(Stored data)
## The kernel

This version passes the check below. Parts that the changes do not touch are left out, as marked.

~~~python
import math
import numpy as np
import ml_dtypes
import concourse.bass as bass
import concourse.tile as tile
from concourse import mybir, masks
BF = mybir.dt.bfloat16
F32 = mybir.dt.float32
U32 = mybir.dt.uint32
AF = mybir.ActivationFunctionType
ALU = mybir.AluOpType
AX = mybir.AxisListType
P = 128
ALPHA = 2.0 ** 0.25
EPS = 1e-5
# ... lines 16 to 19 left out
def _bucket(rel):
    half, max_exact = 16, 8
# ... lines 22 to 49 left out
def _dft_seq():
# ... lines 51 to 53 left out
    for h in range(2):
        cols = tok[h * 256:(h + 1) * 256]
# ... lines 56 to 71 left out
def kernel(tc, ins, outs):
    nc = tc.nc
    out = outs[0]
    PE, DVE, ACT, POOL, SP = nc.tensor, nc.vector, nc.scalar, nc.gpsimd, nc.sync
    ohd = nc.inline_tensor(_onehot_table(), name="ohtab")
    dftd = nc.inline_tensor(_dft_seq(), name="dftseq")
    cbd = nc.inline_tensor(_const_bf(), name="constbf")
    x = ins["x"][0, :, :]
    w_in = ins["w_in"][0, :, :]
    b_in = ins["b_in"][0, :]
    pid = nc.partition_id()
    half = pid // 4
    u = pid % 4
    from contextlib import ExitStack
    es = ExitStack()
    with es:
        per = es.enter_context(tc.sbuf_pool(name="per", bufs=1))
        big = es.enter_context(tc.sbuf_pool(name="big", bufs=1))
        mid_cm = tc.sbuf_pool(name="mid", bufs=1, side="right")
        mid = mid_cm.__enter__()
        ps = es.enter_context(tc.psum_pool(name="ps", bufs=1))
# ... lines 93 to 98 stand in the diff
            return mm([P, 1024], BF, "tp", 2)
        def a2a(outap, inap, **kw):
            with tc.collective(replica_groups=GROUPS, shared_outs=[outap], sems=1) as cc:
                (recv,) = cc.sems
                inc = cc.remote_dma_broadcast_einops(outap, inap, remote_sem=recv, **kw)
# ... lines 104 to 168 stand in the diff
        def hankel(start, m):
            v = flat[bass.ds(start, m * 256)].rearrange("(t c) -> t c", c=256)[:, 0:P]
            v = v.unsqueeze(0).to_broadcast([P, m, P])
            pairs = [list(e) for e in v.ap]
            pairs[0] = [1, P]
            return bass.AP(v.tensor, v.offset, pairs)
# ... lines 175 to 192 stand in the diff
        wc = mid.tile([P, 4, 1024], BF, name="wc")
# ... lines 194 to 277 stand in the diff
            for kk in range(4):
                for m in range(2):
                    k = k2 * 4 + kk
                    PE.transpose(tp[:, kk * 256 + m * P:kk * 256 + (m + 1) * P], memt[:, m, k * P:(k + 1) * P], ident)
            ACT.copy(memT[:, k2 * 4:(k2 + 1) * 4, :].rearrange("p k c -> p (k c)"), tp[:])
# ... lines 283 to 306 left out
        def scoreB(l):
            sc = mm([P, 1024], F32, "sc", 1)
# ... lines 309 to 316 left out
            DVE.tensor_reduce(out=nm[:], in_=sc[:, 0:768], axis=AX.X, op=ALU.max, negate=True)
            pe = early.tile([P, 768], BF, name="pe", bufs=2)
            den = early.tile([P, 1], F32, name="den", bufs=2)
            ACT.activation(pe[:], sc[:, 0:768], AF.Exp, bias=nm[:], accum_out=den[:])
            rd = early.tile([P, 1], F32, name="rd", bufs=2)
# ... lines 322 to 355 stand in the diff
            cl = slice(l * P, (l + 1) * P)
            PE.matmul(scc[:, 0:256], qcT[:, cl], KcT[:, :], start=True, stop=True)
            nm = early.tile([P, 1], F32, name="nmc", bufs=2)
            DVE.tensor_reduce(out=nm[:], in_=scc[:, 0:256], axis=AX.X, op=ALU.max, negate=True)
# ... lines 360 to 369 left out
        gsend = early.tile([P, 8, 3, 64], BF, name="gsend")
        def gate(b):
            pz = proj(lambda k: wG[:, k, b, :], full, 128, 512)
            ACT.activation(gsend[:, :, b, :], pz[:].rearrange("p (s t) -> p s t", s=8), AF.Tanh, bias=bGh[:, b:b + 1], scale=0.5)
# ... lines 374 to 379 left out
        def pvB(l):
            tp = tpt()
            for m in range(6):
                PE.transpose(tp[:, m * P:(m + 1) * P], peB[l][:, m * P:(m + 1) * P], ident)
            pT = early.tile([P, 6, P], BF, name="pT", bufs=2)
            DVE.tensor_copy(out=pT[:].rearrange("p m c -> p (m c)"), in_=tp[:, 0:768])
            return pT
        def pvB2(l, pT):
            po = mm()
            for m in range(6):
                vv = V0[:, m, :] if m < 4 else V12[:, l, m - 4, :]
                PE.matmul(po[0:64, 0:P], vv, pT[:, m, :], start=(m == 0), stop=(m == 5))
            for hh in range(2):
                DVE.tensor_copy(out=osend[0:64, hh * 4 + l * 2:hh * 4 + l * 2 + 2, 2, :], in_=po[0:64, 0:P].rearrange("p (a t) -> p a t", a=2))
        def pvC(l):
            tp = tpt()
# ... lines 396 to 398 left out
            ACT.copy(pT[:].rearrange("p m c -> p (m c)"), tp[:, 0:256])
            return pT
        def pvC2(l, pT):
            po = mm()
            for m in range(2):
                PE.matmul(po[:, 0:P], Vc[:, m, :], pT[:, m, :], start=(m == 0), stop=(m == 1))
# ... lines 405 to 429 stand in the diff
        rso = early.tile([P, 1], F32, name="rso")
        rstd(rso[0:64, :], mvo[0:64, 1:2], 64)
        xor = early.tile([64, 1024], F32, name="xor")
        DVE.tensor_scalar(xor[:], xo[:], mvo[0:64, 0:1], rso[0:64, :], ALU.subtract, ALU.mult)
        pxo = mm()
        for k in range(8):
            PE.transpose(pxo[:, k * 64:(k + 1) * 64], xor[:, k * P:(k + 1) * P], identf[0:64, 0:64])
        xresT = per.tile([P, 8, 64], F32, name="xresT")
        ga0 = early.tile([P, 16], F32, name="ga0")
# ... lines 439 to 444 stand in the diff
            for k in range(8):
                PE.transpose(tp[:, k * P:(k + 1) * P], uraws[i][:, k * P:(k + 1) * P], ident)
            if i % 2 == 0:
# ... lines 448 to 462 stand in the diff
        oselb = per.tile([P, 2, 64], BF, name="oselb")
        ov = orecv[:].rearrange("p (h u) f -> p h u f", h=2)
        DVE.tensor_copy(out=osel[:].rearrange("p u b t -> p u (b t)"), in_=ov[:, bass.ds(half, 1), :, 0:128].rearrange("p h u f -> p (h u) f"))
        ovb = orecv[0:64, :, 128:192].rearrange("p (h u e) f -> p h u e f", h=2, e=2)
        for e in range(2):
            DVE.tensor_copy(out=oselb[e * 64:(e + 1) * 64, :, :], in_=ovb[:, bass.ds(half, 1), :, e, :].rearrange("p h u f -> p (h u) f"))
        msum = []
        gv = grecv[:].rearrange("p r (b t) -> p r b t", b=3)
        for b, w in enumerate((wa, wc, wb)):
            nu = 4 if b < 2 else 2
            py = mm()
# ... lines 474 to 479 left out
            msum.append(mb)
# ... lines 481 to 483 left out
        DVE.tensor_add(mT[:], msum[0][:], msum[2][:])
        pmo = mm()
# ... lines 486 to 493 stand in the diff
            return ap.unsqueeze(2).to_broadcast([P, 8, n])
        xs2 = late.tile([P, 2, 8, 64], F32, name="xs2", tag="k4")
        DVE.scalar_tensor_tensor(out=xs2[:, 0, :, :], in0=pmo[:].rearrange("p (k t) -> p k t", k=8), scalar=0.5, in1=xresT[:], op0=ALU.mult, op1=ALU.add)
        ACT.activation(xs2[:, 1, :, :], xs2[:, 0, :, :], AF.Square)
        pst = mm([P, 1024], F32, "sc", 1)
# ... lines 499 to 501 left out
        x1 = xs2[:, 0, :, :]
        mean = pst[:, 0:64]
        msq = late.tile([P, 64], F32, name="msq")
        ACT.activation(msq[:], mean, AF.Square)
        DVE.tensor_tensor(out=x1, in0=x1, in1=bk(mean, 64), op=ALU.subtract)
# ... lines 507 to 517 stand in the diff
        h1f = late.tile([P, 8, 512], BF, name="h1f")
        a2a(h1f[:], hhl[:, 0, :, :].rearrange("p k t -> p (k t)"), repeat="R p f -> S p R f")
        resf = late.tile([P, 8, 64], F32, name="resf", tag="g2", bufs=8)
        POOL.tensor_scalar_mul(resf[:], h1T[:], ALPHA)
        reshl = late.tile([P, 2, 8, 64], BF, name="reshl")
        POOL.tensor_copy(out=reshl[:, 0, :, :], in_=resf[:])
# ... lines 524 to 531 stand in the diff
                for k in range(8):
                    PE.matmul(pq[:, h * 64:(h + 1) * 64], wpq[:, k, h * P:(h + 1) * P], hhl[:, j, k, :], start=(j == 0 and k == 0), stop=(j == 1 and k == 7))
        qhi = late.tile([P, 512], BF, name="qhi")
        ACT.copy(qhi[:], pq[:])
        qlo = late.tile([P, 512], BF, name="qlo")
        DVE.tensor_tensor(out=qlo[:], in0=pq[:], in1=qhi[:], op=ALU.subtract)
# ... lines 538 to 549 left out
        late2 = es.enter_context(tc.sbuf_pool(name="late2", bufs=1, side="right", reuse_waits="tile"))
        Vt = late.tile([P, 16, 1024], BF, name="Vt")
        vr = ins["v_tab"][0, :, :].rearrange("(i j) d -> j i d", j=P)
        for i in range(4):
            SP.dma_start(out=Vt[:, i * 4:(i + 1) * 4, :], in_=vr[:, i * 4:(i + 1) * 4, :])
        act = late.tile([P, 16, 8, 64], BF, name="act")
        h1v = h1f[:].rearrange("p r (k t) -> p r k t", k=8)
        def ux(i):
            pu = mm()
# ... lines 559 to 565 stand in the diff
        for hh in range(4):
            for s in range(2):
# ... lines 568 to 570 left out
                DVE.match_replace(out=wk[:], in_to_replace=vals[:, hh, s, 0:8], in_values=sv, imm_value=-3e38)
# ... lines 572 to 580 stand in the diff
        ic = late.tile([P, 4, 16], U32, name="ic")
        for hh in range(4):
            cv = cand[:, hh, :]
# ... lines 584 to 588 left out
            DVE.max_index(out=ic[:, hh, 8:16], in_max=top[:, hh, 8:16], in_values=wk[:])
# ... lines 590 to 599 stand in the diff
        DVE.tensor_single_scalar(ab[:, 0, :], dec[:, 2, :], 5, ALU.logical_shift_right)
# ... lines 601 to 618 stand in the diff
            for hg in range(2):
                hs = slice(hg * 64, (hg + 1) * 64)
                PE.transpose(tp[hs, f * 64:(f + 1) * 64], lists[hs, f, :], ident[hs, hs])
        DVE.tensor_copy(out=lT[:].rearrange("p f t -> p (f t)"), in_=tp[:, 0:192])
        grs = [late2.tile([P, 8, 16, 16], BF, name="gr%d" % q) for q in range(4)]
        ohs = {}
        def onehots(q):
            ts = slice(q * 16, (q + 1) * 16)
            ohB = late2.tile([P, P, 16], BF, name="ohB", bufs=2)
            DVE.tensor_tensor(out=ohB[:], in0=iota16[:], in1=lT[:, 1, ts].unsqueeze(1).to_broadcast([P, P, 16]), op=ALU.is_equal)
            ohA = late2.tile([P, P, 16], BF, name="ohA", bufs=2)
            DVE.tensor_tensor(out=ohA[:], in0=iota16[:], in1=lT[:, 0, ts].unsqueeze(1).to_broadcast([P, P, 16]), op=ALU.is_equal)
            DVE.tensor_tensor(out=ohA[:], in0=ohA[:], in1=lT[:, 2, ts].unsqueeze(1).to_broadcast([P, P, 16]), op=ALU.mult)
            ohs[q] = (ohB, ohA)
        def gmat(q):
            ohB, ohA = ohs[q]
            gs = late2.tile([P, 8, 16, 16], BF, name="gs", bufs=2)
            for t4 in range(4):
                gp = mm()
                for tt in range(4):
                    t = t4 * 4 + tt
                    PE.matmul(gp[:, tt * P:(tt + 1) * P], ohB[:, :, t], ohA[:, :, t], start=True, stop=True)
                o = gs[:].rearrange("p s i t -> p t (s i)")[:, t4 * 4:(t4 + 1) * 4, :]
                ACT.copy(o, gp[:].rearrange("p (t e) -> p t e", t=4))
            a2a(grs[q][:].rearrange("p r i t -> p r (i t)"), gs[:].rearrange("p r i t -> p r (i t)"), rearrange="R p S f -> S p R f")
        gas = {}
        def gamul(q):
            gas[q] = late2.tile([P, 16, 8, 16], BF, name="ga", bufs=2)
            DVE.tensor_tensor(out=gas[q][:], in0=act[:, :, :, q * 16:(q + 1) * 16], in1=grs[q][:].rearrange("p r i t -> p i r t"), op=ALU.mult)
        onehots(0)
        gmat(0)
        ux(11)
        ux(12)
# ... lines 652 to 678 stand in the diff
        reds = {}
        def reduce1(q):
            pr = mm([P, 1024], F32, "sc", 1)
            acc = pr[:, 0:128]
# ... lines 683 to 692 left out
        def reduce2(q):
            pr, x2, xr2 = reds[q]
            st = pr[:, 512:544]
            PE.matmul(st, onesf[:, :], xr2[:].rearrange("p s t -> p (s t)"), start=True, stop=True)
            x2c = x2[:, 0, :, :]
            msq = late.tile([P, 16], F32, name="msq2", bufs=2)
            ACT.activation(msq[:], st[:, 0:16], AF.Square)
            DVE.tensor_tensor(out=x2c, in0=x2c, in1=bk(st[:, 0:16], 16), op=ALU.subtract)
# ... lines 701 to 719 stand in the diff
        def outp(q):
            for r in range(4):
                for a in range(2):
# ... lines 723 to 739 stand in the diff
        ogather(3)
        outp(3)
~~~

** Work instructions **
Your answer should be the lines of the records that include the word "gsend".

** Response to this exercise **
        gsend = early.tile([P, 8, 3, 64], BF, name="gsend")
            ACT.activation(gsend[:, :, b, :], pz[:].rearrange("p (s t) -> p s t", s=8), AF.Tanh, bias=bGh[:, b:b + 1], scale=0.5)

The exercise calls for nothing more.